▸ EXERCISE PROMPT
Find the line with "[load_w2[0]], [u, b])" in the entries below, then reproduce it and every line after it down to and including the line with "OP.add), [x0], [g])", exactly.

☆ ☆ ☆ ☆ ☆

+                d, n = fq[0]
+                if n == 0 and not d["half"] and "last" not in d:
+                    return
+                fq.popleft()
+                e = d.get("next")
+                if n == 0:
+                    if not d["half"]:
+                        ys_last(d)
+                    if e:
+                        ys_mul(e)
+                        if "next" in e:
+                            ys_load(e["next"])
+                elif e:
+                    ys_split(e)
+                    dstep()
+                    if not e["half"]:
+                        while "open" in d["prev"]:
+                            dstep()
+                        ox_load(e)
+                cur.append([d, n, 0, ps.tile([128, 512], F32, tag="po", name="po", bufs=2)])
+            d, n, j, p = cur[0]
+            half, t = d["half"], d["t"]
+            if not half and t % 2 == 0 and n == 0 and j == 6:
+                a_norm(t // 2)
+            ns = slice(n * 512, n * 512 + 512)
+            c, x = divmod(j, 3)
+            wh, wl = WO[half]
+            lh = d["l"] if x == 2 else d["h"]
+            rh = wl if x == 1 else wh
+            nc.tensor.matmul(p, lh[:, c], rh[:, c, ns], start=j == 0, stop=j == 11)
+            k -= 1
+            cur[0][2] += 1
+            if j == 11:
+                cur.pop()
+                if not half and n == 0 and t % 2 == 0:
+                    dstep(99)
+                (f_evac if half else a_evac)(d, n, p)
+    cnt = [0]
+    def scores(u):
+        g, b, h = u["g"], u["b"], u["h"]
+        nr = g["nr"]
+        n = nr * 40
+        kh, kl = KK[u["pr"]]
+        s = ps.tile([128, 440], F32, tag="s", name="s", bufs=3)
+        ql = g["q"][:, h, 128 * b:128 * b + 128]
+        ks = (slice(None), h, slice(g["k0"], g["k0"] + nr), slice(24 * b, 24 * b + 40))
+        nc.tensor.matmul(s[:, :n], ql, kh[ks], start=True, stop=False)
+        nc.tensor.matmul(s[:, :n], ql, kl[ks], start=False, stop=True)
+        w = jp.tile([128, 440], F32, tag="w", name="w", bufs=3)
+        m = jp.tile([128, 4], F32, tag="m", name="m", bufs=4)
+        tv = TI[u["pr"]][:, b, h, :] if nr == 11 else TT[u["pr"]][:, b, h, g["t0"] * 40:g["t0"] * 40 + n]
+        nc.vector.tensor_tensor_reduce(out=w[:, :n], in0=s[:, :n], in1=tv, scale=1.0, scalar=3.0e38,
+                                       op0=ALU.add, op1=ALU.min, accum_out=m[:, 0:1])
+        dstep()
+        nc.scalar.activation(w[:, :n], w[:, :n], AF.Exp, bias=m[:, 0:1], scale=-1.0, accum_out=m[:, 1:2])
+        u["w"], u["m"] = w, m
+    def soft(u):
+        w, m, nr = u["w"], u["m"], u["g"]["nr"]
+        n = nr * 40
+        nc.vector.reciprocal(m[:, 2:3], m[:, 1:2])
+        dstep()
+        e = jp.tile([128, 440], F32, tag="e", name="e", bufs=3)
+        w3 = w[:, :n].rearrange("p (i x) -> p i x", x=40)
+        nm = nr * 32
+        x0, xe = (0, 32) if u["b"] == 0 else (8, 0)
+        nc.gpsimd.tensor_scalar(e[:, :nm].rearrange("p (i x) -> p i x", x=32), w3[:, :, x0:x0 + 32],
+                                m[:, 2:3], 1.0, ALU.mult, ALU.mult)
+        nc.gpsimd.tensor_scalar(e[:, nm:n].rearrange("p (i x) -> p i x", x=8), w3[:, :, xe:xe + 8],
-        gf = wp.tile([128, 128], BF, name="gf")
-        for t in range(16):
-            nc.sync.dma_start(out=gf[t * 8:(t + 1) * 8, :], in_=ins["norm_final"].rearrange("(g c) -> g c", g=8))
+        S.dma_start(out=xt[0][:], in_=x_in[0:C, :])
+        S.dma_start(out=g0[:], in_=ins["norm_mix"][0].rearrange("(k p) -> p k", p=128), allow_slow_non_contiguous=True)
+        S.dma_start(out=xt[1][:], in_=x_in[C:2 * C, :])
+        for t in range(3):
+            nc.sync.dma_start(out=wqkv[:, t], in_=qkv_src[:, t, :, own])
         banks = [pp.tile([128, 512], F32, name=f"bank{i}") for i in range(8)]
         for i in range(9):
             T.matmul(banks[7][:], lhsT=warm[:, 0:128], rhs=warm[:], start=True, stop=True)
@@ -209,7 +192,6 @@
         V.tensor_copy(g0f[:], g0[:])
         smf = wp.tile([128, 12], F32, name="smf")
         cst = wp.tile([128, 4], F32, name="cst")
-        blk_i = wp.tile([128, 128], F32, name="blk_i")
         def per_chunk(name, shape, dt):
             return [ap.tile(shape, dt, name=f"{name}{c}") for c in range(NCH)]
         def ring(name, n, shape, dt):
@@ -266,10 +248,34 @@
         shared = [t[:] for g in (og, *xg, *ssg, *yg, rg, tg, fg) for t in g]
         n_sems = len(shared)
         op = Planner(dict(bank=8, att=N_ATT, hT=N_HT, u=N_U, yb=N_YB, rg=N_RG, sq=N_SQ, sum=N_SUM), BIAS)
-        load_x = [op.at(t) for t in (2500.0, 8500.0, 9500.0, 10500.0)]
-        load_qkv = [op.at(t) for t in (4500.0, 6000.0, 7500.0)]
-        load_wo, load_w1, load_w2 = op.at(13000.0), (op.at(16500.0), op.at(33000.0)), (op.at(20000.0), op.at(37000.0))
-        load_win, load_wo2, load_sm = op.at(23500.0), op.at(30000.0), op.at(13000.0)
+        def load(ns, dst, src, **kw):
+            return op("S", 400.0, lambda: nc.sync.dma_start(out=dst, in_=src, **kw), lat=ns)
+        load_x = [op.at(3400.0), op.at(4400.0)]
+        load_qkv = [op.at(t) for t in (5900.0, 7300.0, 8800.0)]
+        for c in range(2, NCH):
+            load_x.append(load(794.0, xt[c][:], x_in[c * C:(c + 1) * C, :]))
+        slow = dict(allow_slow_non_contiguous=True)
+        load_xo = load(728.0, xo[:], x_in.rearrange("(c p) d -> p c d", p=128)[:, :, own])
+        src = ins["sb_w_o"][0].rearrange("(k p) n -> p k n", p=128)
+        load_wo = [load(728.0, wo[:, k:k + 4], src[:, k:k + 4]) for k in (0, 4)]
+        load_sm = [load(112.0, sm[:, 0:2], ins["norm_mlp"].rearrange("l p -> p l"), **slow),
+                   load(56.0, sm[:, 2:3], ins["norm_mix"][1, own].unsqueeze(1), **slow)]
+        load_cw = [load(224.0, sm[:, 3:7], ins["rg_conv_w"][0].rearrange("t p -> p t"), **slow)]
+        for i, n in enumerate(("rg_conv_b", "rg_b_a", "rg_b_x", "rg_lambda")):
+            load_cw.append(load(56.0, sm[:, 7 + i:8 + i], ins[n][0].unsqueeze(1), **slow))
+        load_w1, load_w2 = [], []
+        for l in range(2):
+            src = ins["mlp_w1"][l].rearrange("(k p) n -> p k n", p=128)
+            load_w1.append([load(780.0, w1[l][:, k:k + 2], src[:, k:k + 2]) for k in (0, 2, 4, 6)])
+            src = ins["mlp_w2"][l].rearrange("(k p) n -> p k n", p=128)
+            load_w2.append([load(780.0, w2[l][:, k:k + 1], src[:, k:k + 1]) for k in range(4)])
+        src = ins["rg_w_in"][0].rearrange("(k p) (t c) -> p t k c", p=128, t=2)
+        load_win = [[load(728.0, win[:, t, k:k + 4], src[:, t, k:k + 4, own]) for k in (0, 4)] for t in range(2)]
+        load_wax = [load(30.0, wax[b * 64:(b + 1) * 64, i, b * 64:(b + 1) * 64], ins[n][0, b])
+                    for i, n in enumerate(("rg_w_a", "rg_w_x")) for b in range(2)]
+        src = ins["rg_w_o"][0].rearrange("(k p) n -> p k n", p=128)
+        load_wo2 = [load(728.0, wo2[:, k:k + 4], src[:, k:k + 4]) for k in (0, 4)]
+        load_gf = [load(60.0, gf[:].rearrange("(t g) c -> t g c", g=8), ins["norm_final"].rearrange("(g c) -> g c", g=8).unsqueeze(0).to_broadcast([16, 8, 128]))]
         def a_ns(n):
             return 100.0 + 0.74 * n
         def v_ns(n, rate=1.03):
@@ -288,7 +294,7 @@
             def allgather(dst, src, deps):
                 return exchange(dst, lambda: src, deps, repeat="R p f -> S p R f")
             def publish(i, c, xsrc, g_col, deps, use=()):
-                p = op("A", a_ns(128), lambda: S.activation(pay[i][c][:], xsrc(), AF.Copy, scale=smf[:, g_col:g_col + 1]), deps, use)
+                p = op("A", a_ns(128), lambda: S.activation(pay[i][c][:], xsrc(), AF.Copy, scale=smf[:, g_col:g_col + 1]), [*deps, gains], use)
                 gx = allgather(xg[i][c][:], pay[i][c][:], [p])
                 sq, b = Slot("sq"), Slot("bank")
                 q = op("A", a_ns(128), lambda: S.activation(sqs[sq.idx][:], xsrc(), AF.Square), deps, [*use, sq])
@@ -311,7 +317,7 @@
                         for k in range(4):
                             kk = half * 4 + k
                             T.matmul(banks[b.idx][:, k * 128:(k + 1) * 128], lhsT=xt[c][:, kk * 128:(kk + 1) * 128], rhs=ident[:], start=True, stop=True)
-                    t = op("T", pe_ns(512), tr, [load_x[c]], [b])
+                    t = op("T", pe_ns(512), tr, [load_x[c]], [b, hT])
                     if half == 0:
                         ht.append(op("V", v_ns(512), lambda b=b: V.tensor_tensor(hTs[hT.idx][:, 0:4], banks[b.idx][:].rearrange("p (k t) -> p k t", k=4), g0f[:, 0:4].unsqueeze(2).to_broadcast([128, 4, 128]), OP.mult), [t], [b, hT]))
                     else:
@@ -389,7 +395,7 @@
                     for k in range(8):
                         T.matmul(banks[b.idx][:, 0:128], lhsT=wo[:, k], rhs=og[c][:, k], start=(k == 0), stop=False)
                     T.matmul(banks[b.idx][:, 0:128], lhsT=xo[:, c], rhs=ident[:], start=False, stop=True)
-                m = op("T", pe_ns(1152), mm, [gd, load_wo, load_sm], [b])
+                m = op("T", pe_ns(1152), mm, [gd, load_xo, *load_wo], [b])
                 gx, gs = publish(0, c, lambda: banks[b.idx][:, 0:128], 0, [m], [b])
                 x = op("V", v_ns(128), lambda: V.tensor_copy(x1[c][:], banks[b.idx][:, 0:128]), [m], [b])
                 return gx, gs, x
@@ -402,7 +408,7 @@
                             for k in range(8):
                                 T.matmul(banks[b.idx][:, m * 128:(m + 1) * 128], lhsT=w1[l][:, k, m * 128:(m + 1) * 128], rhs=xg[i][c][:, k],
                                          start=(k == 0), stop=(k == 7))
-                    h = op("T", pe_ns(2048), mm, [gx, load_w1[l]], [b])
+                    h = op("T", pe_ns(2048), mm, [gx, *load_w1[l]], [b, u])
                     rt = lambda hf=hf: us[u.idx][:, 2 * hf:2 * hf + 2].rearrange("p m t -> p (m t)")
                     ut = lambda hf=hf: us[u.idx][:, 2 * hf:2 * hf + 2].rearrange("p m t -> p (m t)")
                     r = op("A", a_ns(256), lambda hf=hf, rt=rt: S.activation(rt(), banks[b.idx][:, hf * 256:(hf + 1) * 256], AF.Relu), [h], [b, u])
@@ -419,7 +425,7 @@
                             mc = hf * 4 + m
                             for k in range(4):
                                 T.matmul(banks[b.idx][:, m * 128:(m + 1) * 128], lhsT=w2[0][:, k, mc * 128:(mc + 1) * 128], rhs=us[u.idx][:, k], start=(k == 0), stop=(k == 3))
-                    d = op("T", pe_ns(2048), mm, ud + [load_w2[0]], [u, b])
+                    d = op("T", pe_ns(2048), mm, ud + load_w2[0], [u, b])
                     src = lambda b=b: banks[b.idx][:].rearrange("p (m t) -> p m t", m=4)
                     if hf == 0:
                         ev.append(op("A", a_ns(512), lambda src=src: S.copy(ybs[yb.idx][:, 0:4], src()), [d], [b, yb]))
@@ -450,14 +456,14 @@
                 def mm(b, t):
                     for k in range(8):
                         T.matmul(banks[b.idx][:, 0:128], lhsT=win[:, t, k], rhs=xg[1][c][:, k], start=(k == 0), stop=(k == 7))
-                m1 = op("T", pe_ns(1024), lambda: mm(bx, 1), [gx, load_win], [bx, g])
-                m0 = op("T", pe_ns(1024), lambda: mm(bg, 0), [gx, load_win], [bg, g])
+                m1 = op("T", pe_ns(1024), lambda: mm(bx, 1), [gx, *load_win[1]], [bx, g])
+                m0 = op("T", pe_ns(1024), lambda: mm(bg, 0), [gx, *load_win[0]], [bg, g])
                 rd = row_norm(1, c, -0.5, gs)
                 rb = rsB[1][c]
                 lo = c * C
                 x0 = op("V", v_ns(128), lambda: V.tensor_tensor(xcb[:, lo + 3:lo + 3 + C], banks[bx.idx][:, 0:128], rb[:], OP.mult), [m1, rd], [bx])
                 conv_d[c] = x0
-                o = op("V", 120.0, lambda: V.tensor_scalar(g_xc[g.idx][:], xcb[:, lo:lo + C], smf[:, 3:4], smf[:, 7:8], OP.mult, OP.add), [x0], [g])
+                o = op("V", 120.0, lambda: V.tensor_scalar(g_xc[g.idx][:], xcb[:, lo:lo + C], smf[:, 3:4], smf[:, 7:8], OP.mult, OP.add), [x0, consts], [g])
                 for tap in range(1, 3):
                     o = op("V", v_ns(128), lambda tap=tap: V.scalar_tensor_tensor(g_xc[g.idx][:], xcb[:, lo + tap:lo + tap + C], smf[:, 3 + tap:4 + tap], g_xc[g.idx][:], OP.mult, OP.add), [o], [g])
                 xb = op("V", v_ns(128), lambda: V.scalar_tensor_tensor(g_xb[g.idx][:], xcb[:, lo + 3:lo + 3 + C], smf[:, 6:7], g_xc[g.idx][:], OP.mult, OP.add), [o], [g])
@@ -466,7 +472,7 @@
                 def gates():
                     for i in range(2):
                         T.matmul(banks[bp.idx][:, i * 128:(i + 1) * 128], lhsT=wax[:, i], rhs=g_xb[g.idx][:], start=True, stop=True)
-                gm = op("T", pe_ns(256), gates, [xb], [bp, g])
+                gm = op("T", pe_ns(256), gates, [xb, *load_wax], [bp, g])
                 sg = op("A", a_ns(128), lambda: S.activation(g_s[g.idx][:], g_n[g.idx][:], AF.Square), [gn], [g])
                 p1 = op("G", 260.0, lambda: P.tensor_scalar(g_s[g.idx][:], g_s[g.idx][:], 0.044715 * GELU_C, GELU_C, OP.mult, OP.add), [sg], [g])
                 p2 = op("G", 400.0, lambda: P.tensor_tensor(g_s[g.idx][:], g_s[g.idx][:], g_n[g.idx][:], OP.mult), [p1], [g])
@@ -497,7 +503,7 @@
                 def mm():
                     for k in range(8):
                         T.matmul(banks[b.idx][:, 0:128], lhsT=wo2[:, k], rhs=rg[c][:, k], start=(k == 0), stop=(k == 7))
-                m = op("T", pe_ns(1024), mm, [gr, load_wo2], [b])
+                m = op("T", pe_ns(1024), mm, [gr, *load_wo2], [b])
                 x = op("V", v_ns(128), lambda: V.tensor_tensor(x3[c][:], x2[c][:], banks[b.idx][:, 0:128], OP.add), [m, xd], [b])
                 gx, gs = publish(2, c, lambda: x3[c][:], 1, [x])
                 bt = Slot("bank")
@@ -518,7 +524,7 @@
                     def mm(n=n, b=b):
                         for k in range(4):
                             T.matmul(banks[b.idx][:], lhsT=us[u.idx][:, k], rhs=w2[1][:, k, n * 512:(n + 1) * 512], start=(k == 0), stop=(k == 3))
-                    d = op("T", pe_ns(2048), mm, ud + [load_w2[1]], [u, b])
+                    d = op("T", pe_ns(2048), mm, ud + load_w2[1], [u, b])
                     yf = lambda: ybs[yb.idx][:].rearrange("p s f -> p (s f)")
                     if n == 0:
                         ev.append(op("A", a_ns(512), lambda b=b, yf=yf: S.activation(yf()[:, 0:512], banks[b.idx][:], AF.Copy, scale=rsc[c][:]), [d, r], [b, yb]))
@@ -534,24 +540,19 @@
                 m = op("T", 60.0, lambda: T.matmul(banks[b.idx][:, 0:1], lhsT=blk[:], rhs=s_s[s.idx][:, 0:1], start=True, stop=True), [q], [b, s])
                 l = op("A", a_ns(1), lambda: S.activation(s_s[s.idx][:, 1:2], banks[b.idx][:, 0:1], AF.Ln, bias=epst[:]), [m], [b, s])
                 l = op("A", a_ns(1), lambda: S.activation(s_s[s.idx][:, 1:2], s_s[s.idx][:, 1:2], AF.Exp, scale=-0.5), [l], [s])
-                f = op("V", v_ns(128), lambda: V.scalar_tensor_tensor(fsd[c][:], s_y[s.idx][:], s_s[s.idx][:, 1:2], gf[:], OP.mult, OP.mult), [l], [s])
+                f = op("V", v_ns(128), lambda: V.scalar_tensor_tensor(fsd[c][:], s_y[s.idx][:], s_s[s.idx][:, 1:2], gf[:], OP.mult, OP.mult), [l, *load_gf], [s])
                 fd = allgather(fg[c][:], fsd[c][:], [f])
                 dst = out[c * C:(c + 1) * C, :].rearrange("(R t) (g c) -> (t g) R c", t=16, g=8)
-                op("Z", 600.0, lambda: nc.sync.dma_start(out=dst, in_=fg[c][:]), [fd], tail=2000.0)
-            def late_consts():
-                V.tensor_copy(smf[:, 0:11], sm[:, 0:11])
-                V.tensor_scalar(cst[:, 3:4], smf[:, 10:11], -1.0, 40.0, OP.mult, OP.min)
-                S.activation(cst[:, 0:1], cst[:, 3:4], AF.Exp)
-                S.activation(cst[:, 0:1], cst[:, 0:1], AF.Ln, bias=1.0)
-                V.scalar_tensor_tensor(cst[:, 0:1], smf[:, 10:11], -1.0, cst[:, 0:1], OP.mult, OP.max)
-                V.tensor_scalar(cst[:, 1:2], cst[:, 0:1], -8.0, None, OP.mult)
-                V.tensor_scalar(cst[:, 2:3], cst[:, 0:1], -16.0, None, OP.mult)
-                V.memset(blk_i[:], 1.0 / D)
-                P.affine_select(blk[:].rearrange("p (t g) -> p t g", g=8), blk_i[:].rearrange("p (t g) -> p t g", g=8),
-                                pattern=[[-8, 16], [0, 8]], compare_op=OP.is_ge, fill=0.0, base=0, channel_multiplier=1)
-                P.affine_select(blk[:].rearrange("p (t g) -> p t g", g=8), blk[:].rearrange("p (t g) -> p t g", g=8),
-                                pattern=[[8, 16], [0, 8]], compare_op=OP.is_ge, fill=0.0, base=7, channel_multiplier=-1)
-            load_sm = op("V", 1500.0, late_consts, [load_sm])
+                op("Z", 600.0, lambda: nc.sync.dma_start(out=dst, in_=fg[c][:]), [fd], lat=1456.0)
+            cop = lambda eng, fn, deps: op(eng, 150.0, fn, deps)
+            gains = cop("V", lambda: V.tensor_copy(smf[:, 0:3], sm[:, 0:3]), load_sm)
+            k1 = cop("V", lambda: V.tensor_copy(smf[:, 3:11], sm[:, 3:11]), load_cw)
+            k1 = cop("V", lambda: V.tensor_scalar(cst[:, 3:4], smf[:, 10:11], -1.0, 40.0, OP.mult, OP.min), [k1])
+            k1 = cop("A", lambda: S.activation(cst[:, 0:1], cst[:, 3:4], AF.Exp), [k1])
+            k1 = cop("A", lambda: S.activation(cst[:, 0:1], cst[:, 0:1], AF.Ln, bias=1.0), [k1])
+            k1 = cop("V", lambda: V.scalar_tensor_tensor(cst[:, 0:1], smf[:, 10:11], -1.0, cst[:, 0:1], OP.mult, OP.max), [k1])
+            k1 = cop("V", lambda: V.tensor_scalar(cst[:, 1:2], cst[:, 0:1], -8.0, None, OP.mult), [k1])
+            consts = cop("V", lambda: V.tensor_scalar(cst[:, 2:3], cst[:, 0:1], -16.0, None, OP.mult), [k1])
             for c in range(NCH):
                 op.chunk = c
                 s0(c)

☆ ☆ ☆ ☆ ☆

▸ REPLY
-                    d = op("T", pe_ns(2048), mm, ud + [load_w2[0]], [u, b])
+                    d = op("T", pe_ns(2048), mm, ud + load_w2[0], [u, b])
                     src = lambda b=b: banks[b.idx][:].rearrange("p (m t) -> p m t", m=4)
                     if hf == 0:
                         ev.append(op("A", a_ns(512), lambda src=src: S.copy(ybs[yb.idx][:, 0:4], src()), [d], [b, yb]))
@@ -450,14 +456,14 @@
                 def mm(b, t):
                     for k in range(8):
                         T.matmul(banks[b.idx][:, 0:128], lhsT=win[:, t, k], rhs=xg[1][c][:, k], start=(k == 0), stop=(k == 7))
-                m1 = op("T", pe_ns(1024), lambda: mm(bx, 1), [gx, load_win], [bx, g])
-                m0 = op("T", pe_ns(1024), lambda: mm(bg, 0), [gx, load_win], [bg, g])
+                m1 = op("T", pe_ns(1024), lambda: mm(bx, 1), [gx, *load_win[1]], [bx, g])
+                m0 = op("T", pe_ns(1024), lambda: mm(bg, 0), [gx, *load_win[0]], [bg, g])
                 rd = row_norm(1, c, -0.5, gs)
                 rb = rsB[1][c]
                 lo = c * C
                 x0 = op("V", v_ns(128), lambda: V.tensor_tensor(xcb[:, lo + 3:lo + 3 + C], banks[bx.idx][:, 0:128], rb[:], OP.mult), [m1, rd], [bx])
                 conv_d[c] = x0
-                o = op("V", 120.0, lambda: V.tensor_scalar(g_xc[g.idx][:], xcb[:, lo:lo + C], smf[:, 3:4], smf[:, 7:8], OP.mult, OP.add), [x0], [g])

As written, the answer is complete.